Directions:
A single number is required: how many lines below include the string "over".

Records for this exercise:
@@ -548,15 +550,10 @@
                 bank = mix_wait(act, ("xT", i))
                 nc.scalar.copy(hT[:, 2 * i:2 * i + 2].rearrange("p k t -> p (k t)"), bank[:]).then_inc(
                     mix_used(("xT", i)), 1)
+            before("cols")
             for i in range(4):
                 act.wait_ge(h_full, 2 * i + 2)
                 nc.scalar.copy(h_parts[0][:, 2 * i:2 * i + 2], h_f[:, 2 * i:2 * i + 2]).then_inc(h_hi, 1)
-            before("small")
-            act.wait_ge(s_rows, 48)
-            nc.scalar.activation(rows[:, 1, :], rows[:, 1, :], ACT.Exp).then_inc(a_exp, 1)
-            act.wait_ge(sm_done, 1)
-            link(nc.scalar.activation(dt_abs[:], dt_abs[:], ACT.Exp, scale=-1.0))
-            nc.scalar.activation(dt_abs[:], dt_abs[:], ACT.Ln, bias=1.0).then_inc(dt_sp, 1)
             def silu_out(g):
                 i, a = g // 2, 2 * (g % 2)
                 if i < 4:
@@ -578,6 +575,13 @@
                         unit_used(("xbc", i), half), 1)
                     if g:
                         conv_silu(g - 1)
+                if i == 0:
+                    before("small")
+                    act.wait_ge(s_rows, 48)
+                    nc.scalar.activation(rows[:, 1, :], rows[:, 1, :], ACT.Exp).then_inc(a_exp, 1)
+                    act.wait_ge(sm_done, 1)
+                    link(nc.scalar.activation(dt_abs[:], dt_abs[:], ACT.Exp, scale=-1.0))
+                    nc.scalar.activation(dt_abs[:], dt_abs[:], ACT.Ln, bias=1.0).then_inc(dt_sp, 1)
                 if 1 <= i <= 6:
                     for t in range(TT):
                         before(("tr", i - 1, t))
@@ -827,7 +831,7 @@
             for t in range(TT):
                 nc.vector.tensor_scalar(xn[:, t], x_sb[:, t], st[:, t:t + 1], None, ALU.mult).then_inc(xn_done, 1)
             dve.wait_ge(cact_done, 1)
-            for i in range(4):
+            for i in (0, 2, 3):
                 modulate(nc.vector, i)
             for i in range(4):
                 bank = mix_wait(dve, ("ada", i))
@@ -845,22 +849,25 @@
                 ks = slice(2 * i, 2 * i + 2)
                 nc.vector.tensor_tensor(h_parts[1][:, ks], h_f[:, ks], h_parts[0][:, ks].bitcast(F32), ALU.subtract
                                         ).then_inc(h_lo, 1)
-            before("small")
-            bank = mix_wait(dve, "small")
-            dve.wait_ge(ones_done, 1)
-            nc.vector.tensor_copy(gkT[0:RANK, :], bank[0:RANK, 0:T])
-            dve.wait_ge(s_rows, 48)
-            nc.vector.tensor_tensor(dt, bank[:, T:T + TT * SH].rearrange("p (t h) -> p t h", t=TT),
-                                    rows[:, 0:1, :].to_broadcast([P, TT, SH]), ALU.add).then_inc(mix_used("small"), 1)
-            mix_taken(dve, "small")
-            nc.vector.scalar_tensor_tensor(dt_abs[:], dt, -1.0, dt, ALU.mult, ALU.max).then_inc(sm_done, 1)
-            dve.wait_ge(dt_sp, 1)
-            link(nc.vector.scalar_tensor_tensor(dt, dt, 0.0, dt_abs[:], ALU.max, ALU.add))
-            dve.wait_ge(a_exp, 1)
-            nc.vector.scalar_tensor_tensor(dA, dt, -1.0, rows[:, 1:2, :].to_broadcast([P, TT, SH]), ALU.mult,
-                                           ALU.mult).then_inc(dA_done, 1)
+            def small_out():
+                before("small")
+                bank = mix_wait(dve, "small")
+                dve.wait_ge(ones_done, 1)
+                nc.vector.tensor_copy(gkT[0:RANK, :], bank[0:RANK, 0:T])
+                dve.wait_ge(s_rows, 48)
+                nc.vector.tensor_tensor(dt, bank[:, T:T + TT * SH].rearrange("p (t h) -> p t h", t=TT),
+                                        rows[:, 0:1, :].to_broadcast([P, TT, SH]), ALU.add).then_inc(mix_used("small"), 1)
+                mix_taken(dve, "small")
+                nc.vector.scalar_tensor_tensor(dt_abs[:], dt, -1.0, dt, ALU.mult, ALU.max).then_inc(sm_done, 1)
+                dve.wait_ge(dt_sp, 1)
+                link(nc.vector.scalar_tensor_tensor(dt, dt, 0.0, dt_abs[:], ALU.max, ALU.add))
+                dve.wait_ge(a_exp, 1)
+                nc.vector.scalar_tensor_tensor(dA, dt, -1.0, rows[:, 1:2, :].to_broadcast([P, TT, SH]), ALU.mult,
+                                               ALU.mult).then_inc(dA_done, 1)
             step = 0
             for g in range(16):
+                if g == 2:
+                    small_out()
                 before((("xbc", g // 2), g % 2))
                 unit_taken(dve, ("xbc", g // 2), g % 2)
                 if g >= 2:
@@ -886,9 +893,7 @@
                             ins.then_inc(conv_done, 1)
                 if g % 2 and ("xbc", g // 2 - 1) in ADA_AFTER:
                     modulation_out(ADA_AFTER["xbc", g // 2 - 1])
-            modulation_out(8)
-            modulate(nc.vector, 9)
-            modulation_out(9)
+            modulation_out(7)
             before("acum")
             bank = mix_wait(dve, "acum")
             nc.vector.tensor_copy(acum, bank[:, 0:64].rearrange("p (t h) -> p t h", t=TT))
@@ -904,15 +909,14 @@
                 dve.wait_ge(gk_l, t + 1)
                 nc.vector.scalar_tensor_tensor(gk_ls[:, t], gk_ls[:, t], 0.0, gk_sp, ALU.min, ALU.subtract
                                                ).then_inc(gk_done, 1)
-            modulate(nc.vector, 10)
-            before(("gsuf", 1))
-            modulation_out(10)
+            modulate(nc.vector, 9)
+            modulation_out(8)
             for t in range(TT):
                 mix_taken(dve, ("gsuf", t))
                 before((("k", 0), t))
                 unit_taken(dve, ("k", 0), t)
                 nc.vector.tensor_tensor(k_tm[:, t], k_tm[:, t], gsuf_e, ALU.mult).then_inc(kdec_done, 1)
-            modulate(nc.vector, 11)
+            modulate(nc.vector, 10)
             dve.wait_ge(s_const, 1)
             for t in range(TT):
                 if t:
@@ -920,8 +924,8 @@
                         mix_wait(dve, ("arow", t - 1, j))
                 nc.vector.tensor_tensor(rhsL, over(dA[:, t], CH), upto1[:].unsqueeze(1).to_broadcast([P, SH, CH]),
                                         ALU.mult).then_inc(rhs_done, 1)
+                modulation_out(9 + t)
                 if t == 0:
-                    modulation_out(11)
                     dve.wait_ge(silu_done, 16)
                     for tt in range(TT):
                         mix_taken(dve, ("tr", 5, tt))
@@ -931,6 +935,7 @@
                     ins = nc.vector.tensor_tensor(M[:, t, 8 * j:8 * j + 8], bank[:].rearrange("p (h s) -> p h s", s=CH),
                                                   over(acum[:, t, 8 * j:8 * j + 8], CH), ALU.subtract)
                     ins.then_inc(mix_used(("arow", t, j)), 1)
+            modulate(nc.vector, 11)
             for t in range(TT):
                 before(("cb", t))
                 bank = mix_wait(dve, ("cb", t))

Finished exercise:
2